*** Block opens ***

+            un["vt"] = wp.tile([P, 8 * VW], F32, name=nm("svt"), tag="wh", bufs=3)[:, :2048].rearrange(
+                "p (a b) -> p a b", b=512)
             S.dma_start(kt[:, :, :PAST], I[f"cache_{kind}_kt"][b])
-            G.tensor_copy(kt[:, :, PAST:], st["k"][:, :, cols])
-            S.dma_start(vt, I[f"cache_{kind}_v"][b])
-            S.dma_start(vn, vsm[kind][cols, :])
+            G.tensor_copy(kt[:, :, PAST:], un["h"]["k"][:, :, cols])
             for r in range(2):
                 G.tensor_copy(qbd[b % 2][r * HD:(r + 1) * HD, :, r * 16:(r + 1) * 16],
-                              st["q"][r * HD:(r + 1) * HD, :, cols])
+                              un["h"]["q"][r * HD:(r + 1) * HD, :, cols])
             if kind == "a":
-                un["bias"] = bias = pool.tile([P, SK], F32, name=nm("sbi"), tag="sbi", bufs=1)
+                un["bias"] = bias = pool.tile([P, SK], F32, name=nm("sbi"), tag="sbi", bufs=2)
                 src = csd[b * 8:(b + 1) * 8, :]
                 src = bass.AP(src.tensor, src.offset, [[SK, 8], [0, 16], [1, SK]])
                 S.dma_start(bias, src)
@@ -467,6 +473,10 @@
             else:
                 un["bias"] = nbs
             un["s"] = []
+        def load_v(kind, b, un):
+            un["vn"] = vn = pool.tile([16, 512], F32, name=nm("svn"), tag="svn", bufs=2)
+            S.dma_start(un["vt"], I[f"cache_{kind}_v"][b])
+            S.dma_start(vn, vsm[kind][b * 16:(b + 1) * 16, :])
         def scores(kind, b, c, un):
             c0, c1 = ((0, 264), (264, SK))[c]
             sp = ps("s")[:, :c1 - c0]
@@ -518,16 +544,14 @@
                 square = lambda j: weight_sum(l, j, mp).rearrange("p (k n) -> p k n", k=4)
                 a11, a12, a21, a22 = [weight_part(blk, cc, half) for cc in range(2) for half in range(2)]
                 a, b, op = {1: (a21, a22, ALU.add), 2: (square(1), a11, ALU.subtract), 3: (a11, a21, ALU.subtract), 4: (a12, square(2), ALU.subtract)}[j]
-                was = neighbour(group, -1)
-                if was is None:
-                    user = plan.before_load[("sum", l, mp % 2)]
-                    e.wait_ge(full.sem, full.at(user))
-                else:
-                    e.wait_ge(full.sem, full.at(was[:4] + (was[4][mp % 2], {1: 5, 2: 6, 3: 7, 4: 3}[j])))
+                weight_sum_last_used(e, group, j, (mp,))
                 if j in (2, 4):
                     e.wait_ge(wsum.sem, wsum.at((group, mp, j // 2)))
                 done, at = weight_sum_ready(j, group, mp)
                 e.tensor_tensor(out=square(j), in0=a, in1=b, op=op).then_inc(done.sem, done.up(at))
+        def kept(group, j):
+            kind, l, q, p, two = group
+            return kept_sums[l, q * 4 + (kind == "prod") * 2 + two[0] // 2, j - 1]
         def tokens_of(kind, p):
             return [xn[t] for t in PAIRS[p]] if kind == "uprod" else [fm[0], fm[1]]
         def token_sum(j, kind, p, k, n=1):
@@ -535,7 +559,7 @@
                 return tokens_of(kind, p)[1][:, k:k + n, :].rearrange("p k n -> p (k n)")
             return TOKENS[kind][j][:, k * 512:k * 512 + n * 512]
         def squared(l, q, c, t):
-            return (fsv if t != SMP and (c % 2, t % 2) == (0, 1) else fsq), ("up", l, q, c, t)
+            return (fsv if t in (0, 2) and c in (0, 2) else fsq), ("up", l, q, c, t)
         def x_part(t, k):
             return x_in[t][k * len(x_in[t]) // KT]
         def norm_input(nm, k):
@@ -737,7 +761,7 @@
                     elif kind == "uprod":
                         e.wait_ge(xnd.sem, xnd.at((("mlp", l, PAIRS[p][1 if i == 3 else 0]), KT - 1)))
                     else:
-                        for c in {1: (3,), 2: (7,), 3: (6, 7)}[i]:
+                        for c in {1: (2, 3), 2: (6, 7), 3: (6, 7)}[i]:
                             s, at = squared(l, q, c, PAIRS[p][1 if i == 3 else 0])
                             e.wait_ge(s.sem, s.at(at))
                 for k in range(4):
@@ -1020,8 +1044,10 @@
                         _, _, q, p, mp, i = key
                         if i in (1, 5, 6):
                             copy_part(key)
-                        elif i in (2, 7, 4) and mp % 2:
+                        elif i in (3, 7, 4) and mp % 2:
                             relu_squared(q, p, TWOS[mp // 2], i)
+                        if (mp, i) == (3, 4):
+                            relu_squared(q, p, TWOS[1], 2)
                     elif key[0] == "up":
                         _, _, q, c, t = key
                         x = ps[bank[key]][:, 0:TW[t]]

*** Block closes ***

WHAT THE EXERCISE ASKS:
Return each line of the material in which the string "PAIRS" can be found.

RESULT OF THIS TASK:
             return [xn[t] for t in PAIRS[p]] if kind == "uprod" else [fm[0], fm[1]]
                         e.wait_ge(xnd.sem, xnd.at((("mlp", l, PAIRS[p][1 if i == 3 else 0]), KT - 1)))
                             s, at = squared(l, q, c, PAIRS[p][1 if i == 3 else 0])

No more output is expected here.